**Dataset records:**
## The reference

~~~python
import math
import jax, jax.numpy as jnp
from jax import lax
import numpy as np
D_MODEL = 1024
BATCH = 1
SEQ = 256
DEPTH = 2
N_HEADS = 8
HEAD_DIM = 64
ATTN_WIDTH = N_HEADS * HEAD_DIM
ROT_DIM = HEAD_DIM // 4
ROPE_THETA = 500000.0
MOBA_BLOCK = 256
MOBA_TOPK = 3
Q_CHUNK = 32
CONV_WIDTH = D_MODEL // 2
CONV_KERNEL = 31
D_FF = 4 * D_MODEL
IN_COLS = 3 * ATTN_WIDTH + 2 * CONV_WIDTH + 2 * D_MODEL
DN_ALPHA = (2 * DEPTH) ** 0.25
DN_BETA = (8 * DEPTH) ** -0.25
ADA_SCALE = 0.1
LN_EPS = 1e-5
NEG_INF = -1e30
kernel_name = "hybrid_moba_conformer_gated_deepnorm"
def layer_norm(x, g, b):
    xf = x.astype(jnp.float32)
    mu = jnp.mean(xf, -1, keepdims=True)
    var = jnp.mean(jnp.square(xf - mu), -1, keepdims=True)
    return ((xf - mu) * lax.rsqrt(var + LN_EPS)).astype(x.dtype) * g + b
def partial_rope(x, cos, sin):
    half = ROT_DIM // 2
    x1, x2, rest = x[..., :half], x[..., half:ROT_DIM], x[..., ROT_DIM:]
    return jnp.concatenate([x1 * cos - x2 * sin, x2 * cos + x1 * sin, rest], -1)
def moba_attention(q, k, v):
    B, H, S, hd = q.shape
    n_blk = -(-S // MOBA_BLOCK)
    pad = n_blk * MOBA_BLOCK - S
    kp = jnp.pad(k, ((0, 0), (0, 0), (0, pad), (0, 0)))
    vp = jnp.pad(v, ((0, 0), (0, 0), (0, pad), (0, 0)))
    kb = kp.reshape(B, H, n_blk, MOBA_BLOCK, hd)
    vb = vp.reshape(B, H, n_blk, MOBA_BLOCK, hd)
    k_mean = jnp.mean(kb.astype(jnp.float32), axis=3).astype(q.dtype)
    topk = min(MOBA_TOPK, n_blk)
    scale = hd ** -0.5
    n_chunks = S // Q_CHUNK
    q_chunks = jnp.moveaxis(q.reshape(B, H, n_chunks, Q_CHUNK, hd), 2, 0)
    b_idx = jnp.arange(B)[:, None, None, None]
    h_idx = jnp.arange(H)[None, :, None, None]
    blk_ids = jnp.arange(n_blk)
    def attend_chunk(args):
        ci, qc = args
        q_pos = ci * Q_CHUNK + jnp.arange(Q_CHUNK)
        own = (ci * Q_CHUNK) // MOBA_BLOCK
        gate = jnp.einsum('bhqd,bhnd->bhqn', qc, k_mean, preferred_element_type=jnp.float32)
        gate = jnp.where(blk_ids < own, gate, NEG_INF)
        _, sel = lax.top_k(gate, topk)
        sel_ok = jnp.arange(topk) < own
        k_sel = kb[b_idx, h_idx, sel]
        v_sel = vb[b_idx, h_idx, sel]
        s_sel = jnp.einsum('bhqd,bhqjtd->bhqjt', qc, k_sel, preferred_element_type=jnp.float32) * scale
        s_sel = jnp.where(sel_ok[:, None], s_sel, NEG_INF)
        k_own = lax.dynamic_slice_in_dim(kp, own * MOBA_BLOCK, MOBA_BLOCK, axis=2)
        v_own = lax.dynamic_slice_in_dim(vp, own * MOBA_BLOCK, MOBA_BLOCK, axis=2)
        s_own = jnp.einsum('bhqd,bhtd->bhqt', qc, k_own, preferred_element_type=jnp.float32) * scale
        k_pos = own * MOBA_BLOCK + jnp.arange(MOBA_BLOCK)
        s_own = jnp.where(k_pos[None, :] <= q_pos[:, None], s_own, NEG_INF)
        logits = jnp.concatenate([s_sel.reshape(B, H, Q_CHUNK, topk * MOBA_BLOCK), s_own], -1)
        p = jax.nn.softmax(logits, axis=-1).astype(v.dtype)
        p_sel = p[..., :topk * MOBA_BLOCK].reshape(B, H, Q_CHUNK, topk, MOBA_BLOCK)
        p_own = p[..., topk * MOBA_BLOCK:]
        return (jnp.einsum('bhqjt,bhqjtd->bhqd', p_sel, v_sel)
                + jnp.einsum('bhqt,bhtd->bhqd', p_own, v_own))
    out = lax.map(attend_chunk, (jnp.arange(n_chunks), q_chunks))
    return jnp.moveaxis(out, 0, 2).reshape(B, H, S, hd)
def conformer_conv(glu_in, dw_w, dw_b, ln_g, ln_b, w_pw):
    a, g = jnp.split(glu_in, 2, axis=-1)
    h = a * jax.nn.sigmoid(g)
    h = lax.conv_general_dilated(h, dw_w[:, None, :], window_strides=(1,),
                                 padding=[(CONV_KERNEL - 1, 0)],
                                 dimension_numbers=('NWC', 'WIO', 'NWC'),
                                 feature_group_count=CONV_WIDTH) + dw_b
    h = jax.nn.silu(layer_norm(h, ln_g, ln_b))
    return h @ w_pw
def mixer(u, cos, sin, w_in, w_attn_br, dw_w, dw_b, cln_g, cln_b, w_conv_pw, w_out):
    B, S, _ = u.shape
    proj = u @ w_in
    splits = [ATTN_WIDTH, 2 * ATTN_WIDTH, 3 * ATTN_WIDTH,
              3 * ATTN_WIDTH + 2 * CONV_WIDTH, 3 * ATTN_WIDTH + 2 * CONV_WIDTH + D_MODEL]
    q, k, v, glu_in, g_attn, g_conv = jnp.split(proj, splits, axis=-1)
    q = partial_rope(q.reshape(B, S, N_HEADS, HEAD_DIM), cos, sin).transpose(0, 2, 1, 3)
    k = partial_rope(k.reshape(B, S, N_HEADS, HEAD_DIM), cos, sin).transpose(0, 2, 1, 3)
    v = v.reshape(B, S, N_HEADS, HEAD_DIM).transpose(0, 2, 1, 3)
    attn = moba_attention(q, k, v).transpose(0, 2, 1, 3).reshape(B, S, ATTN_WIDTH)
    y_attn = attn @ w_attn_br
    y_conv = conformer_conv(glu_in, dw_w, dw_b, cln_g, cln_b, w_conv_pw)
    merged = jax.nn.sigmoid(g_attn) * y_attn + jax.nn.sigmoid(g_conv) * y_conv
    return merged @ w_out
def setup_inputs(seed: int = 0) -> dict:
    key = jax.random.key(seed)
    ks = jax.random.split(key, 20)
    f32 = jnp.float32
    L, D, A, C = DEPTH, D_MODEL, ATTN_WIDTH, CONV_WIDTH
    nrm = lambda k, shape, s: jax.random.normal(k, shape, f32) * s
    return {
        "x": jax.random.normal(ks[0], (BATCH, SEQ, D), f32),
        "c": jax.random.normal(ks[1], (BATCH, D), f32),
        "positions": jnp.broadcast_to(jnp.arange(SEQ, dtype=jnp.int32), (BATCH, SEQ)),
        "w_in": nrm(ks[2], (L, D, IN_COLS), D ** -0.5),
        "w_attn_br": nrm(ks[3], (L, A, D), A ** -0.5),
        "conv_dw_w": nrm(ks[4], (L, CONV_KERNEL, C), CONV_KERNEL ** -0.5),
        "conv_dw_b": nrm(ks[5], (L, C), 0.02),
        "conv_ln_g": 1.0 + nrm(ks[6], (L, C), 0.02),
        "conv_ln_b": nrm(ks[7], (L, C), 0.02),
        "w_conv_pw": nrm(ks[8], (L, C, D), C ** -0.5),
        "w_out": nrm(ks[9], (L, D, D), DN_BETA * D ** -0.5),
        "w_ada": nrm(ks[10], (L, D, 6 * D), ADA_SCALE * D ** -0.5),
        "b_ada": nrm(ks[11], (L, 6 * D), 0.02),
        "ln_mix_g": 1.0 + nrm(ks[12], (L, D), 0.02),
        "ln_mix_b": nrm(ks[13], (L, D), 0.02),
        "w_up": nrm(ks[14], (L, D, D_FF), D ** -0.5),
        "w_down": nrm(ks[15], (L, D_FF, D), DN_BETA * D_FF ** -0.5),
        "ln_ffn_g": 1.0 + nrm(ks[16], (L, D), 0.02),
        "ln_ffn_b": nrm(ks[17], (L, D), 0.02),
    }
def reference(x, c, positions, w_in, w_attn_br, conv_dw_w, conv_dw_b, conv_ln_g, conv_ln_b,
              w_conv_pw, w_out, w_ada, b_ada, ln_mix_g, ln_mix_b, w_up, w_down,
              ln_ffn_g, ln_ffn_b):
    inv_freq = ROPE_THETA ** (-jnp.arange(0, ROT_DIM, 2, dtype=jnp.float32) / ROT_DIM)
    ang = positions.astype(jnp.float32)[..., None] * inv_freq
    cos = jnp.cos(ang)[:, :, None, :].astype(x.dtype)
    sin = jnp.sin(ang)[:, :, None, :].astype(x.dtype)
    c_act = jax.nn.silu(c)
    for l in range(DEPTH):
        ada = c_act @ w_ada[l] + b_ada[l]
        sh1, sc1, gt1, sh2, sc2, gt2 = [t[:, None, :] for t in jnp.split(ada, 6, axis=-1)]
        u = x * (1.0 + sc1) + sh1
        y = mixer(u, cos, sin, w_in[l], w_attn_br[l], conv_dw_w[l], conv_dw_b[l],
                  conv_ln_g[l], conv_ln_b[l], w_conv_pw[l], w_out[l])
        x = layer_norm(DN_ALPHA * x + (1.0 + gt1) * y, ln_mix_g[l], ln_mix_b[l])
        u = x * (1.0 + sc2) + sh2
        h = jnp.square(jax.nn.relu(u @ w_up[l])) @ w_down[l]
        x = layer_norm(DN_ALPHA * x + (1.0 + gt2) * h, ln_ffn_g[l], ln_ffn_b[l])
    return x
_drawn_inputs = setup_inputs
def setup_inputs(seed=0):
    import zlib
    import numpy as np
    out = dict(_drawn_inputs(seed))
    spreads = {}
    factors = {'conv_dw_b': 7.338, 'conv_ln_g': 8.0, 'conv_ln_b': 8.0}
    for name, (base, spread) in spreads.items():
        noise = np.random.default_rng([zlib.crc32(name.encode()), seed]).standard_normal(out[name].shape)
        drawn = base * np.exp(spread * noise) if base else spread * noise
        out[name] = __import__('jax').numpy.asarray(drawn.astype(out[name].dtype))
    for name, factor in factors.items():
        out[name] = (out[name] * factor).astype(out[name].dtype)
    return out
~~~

* * *

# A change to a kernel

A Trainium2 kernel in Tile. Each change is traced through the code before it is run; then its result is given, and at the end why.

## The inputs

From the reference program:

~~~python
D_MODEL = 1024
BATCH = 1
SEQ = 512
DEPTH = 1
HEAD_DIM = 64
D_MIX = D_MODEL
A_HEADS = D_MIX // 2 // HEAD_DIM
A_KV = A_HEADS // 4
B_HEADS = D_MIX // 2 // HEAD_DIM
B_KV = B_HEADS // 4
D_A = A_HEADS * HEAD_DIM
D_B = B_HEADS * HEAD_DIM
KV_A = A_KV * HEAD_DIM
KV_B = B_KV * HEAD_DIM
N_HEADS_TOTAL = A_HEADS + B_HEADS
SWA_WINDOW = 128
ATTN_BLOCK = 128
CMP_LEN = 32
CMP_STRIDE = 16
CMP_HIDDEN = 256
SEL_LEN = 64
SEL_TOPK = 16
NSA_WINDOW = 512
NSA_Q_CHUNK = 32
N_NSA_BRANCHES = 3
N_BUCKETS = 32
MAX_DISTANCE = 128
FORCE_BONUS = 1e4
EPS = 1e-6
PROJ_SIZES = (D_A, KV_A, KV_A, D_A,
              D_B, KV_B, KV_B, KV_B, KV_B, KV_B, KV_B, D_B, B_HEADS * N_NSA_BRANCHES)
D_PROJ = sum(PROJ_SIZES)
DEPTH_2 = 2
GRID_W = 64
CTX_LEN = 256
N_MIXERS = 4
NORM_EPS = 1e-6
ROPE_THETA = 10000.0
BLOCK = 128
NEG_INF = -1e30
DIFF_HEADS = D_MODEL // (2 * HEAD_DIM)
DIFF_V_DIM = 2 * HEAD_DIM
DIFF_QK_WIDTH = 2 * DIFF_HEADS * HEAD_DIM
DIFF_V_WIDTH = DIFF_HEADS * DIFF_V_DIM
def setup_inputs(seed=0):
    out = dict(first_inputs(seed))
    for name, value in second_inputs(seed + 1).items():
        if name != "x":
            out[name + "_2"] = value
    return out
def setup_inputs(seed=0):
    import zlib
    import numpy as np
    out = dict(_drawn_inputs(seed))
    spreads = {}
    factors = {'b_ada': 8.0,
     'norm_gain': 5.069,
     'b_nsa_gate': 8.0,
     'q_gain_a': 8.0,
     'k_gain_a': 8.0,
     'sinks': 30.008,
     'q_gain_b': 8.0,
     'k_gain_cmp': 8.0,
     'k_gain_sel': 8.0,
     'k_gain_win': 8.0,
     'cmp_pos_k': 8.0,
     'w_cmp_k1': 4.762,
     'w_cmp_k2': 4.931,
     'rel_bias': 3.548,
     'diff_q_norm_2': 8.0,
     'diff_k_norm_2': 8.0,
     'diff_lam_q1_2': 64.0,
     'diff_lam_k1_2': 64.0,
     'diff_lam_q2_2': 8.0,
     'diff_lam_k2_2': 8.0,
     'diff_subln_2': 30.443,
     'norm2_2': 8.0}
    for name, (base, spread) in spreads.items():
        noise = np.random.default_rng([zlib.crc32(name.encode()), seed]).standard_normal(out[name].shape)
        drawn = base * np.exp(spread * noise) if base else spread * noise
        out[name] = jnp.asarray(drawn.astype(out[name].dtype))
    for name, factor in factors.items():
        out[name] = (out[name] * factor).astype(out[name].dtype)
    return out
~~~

**Required action:** Where a line of the records includes "bhtd", copy it.

**Answer section:**
        s_own = jnp.einsum('bhqd,bhtd->bhqt', qc, k_own, preferred_element_type=jnp.float32) * scale
                + jnp.einsum('bhqt,bhtd->bhqd', p_own, v_own))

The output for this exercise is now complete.